- **ABOUT THIS EXERCISE**
As you look over the data below, please find each line where the word "index" appears, then copy it.
++++ DATA EXTRACT
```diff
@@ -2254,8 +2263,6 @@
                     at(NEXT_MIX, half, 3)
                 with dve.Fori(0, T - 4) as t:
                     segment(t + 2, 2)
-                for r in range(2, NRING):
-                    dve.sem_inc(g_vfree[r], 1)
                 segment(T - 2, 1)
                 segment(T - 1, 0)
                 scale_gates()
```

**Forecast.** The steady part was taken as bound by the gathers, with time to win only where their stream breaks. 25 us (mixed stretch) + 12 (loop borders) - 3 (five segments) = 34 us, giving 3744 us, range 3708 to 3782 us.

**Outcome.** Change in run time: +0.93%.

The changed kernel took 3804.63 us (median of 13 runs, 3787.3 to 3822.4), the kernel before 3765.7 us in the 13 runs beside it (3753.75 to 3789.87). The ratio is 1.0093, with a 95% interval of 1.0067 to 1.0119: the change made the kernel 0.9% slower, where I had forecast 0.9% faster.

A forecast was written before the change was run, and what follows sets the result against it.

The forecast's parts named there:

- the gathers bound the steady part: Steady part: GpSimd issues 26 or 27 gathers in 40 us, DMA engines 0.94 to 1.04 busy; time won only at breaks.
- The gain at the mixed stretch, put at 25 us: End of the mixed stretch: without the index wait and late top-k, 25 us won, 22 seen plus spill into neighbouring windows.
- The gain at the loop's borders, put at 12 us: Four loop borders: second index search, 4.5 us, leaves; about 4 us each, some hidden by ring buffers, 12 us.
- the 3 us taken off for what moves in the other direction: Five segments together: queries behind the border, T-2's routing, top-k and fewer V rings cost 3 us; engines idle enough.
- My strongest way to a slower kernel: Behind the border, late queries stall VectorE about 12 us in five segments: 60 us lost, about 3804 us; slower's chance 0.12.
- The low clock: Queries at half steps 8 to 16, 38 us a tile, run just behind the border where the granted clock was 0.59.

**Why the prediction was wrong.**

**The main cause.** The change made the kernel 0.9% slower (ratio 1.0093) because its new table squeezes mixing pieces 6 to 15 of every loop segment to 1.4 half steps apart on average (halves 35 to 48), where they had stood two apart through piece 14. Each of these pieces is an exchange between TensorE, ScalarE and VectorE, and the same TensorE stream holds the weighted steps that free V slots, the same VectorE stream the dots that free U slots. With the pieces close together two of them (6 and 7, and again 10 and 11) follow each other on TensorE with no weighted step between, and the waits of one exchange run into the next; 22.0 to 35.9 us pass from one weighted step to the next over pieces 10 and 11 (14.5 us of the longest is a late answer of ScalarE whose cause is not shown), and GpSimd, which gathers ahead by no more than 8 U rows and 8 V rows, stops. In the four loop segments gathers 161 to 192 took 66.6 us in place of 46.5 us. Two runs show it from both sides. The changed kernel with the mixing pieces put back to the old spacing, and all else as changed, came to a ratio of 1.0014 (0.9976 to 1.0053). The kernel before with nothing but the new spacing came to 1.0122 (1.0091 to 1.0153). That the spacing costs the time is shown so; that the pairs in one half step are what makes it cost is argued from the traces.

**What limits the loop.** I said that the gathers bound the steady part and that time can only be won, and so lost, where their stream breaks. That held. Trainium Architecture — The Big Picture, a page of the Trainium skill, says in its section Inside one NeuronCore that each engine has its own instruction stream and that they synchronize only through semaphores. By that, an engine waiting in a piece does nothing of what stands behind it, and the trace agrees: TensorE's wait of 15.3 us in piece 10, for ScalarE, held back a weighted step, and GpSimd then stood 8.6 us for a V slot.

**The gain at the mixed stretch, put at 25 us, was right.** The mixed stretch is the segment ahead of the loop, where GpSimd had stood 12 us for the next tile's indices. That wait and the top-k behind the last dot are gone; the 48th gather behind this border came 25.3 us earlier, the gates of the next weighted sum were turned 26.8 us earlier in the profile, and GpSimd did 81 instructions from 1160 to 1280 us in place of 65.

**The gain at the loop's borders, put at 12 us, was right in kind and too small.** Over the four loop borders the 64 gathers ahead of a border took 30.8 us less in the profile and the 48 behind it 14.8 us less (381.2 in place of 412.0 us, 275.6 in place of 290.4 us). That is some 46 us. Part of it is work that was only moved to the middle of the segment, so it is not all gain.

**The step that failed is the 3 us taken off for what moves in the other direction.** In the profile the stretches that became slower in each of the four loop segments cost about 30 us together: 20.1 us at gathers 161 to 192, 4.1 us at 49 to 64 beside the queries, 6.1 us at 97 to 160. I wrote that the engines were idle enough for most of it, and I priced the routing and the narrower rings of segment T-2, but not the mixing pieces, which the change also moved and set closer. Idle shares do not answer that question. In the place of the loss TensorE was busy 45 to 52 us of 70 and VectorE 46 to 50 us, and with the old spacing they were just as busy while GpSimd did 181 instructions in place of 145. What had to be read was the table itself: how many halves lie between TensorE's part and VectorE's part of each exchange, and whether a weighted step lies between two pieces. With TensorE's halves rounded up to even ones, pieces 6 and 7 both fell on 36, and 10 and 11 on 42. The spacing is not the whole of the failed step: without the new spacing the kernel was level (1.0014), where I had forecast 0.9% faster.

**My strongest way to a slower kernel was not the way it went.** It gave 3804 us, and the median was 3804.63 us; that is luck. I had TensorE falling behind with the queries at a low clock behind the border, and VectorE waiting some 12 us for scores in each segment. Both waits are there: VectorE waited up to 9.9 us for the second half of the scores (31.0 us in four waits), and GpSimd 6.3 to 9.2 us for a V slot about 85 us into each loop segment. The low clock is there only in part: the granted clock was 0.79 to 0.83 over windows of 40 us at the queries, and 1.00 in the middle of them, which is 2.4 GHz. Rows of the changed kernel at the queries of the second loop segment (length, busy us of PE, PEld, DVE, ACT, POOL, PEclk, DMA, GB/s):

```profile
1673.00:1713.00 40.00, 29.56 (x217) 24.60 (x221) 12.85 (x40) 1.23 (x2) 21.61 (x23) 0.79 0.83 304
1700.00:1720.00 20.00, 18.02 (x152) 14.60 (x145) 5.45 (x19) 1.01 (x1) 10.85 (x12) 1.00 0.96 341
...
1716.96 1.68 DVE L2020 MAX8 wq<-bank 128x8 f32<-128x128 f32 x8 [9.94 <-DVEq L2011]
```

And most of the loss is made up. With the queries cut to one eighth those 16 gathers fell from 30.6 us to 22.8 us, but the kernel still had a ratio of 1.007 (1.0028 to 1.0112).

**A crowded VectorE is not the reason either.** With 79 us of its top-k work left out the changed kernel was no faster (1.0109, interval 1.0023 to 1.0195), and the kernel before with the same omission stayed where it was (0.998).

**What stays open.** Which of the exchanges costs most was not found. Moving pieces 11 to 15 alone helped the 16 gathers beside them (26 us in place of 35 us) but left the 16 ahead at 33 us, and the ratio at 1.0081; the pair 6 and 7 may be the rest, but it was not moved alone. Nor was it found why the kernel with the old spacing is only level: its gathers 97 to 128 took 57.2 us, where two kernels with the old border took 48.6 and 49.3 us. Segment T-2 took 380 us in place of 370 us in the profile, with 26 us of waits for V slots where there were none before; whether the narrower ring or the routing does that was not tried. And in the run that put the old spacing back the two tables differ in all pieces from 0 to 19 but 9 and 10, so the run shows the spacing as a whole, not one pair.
++++++++
- **EXERCISE OUTPUT**
- The gain at the mixed stretch, put at 25 us: End of the mixed stretch: without the index wait and late top-k, 25 us won, 22 seen plus spill into neighbouring windows.
- The gain at the loop's borders, put at 12 us: Four loop borders: second index search, 4.5 us, leaves; about 4 us each, some hidden by ring buffers, 12 us.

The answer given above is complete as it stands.